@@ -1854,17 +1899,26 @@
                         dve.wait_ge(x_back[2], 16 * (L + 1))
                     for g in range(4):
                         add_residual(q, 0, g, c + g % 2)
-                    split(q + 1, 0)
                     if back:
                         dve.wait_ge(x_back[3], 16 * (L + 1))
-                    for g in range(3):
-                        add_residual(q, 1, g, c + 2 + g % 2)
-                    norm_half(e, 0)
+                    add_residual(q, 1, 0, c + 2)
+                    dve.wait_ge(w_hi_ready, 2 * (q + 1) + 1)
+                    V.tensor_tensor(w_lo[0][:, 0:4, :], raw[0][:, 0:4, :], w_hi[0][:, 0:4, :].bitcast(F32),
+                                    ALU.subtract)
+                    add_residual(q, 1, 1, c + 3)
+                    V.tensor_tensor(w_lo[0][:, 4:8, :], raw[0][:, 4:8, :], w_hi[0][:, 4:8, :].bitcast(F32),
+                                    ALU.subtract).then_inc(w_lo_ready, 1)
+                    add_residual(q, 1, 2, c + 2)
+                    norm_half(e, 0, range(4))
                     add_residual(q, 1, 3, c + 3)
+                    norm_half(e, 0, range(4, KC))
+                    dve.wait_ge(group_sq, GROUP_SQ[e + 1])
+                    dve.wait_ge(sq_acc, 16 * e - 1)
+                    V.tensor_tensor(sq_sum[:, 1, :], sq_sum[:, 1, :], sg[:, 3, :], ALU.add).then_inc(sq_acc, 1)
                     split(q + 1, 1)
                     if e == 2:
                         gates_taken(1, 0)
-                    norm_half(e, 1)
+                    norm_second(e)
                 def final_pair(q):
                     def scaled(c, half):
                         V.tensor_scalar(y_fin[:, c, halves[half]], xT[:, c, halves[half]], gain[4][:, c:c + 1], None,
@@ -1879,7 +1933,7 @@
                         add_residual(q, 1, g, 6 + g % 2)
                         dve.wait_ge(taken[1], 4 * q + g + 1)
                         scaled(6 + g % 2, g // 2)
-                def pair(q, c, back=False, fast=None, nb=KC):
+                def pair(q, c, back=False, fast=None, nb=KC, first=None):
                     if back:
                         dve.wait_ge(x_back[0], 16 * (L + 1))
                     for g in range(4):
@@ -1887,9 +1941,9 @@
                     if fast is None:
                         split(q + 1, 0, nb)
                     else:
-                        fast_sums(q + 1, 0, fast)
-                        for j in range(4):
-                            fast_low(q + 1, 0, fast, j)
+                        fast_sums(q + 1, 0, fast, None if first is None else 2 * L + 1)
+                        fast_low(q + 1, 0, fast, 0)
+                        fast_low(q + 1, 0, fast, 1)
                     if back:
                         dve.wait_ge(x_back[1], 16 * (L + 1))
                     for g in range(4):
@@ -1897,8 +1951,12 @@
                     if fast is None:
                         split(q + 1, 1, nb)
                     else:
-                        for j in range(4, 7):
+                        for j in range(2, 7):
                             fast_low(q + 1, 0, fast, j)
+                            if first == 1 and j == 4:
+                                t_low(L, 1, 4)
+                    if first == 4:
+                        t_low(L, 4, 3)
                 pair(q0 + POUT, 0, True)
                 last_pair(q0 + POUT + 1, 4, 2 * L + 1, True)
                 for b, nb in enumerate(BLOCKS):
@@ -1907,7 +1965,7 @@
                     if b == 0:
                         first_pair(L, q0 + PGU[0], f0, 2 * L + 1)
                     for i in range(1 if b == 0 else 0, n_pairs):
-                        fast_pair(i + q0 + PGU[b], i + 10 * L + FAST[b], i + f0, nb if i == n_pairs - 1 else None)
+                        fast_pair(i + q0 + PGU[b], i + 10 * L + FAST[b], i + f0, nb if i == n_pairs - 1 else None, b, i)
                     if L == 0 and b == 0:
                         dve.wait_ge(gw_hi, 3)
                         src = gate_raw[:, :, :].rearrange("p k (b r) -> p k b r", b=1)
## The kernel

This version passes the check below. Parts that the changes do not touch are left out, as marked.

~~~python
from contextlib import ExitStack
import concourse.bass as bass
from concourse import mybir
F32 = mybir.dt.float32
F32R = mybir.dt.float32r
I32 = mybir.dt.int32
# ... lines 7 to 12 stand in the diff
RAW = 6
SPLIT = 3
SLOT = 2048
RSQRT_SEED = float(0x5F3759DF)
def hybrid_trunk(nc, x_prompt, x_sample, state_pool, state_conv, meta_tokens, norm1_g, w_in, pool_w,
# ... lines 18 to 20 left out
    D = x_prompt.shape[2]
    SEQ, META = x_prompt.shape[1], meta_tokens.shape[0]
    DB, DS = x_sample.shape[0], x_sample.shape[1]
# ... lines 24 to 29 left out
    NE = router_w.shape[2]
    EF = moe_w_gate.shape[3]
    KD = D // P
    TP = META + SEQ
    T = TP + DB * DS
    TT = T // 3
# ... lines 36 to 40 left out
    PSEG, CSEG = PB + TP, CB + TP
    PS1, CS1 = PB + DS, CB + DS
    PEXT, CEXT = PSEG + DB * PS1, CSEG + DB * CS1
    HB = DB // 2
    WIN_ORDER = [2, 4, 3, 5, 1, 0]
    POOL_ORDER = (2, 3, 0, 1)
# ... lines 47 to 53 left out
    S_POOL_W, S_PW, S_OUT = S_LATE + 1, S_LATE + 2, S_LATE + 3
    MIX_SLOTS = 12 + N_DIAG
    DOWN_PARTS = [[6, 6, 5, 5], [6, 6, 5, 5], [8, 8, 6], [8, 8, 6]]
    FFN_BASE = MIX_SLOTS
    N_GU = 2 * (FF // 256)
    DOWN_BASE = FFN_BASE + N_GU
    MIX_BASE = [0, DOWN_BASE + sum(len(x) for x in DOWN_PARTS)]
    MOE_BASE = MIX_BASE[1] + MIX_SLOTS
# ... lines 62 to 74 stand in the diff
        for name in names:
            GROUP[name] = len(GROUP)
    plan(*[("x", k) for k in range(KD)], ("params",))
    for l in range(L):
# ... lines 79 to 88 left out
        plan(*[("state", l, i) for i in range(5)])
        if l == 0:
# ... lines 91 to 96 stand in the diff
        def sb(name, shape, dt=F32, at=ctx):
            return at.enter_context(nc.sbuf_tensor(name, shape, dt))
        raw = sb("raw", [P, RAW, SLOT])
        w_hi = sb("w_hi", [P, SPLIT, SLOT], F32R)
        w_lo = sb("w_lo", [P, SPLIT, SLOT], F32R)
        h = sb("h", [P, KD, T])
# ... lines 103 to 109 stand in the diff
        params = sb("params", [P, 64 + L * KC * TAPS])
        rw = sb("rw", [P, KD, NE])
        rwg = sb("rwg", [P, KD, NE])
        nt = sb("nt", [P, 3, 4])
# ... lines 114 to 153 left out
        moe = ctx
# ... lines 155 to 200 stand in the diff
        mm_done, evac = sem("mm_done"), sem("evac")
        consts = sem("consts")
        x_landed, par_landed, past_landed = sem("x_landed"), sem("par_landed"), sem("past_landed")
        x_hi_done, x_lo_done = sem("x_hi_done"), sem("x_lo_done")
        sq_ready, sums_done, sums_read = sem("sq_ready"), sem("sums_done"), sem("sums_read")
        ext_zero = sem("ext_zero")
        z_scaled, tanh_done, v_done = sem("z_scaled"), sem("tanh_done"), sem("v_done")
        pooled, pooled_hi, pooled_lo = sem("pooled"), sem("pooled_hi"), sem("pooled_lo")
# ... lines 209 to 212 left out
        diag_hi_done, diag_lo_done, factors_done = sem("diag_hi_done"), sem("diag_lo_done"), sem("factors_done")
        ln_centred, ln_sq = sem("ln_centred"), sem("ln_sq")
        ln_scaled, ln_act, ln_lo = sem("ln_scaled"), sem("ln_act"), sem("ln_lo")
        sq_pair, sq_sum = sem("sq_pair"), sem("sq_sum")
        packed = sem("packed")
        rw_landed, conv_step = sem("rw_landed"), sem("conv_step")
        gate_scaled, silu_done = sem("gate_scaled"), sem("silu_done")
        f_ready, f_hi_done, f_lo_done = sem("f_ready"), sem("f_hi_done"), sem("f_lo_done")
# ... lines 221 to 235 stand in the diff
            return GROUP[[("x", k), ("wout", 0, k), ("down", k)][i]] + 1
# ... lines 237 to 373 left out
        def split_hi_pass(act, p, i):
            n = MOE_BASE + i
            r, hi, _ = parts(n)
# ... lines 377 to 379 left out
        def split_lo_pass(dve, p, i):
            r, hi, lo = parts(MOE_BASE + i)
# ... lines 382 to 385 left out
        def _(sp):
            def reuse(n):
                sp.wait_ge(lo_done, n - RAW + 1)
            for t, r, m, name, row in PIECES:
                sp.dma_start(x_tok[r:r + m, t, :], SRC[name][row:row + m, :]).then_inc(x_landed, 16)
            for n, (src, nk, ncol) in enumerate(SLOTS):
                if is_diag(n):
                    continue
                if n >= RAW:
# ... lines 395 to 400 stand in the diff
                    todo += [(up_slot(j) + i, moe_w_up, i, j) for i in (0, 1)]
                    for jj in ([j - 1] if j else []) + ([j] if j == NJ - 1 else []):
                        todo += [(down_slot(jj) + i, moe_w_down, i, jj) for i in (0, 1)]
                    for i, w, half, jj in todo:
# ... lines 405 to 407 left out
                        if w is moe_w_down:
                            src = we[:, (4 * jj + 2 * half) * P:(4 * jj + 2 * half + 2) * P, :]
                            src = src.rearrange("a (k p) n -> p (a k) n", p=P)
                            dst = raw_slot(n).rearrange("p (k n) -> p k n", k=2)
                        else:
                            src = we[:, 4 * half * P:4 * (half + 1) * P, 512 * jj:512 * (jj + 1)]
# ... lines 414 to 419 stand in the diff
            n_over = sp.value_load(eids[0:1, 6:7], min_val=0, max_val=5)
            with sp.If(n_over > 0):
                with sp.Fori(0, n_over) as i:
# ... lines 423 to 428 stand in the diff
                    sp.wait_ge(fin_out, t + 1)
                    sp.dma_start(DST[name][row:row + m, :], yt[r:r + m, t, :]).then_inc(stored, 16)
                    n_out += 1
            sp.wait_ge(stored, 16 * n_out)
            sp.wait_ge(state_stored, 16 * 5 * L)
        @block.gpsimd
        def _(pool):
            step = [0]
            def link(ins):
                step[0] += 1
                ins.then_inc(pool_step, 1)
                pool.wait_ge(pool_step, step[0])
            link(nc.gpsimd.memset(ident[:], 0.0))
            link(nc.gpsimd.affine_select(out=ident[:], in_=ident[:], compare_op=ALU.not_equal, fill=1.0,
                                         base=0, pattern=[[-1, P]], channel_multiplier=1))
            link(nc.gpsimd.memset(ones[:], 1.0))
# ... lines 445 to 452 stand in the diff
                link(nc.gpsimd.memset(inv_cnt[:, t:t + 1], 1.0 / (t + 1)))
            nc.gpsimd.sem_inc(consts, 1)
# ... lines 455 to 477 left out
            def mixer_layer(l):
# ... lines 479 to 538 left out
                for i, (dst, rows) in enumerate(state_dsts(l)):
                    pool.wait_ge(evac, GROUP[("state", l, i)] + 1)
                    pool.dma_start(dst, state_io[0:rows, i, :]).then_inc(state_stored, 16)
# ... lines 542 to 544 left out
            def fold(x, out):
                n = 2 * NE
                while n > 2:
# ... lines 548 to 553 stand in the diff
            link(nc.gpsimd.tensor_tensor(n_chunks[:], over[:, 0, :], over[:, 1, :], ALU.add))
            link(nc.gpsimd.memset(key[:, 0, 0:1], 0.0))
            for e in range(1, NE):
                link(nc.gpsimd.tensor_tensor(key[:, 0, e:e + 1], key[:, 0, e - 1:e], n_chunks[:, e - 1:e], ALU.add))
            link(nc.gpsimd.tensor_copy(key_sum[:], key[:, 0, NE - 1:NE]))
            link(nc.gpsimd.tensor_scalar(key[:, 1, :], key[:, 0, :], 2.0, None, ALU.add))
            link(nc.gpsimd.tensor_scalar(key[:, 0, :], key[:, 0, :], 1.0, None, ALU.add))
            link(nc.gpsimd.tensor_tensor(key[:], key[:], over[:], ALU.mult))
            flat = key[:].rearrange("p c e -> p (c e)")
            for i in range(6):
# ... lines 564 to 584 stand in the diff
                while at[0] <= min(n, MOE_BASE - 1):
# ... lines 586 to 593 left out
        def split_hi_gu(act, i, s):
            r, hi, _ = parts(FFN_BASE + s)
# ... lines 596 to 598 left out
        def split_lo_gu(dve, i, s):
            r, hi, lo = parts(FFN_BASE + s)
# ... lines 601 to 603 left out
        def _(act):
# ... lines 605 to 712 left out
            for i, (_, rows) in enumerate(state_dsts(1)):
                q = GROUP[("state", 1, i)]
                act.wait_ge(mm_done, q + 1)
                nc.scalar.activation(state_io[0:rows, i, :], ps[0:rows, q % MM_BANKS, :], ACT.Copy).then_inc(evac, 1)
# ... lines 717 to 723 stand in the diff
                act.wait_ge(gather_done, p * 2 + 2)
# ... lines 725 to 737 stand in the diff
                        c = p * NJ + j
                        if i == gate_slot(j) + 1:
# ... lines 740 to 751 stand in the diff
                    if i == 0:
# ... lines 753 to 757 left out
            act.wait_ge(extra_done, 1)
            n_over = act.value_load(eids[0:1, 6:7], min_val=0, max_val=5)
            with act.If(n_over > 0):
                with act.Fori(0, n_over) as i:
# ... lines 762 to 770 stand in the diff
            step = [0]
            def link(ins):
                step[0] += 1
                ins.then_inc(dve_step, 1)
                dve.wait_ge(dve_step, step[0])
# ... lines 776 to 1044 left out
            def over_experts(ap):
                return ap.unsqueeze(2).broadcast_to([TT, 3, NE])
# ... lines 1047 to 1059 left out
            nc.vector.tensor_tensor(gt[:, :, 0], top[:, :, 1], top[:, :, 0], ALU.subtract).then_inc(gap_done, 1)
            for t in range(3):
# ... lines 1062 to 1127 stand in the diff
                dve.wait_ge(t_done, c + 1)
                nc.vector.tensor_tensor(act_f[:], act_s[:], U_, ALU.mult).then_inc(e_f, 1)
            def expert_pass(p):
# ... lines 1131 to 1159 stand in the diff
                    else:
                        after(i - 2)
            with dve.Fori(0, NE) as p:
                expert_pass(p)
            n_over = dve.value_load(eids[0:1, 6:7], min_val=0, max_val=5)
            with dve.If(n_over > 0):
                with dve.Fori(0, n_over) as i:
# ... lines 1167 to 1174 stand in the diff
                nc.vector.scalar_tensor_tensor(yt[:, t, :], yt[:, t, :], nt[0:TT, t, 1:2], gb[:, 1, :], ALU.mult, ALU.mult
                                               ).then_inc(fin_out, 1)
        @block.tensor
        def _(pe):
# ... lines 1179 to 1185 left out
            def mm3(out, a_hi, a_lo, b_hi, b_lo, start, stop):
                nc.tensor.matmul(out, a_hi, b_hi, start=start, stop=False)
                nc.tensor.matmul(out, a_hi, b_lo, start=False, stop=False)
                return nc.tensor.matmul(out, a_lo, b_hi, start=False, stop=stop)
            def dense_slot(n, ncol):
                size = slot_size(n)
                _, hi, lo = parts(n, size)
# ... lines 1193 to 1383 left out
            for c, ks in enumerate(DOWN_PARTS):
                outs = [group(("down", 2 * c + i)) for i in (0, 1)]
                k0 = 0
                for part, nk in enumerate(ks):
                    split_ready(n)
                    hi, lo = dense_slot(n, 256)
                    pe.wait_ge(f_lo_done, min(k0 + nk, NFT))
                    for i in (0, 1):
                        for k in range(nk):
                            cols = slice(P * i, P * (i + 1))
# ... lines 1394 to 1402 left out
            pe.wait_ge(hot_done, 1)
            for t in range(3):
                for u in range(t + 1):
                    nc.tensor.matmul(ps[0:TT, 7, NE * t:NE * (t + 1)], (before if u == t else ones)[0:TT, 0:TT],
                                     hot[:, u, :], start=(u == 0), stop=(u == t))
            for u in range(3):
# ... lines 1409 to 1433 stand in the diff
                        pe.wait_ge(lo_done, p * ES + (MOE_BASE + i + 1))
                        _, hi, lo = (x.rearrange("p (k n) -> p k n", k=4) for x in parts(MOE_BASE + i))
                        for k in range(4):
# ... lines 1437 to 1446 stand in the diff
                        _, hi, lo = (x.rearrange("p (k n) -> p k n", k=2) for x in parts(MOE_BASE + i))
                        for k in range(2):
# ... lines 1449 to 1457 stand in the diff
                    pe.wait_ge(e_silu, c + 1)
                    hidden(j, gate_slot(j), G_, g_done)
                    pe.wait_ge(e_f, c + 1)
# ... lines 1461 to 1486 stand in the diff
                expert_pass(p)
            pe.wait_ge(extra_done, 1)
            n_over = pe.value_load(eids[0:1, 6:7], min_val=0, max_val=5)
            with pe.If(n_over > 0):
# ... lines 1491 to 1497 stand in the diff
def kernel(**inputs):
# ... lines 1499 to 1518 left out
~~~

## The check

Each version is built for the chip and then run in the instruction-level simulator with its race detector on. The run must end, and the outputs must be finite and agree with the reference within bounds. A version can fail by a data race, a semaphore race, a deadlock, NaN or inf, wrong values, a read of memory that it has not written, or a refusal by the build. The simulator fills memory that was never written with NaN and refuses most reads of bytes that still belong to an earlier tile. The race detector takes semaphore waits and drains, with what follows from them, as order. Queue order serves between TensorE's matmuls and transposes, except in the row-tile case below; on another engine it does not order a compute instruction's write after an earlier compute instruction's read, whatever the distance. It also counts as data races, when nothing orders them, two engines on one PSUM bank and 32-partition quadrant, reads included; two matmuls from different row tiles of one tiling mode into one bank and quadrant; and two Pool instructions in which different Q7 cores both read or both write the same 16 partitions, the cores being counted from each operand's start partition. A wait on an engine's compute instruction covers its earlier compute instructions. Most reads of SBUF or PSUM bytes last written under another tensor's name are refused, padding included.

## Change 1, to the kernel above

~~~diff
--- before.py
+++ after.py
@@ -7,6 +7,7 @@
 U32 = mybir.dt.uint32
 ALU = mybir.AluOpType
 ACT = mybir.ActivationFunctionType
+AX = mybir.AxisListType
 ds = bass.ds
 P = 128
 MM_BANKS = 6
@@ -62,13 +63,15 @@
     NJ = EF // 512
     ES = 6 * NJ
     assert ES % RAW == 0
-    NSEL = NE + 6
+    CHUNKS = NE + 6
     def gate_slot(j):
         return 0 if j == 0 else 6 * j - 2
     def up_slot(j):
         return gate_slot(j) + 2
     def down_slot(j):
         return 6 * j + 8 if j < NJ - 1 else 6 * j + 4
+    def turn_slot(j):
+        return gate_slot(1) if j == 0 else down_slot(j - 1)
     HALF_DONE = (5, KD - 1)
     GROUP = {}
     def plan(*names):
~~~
+===+
Directions for this task => Copy the lines above exactly. Start with the line containing "nc.scalar.activation(state_io[0:rows, i, :], ps[0:rows, q", end with the line containing "# ... lines 1047 to 1059 left out", and include both.

Answer area =>
                nc.scalar.activation(state_io[0:rows, i, :], ps[0:rows, q % MM_BANKS, :], ACT.Copy).then_inc(evac, 1)
# ... lines 717 to 723 stand in the diff
                act.wait_ge(gather_done, p * 2 + 2)
# ... lines 725 to 737 stand in the diff
                        c = p * NJ + j
                        if i == gate_slot(j) + 1:
# ... lines 740 to 751 stand in the diff
                    if i == 0:
# ... lines 753 to 757 left out
            act.wait_ge(extra_done, 1)
            n_over = act.value_load(eids[0:1, 6:7], min_val=0, max_val=5)
            with act.If(n_over > 0):
                with act.Fori(0, n_over) as i:
# ... lines 762 to 770 stand in the diff
            step = [0]
            def link(ins):
                step[0] += 1
                ins.then_inc(dve_step, 1)
                dve.wait_ge(dve_step, step[0])
# ... lines 776 to 1044 left out
            def over_experts(ap):
                return ap.unsqueeze(2).broadcast_to([TT, 3, NE])
# ... lines 1047 to 1059 left out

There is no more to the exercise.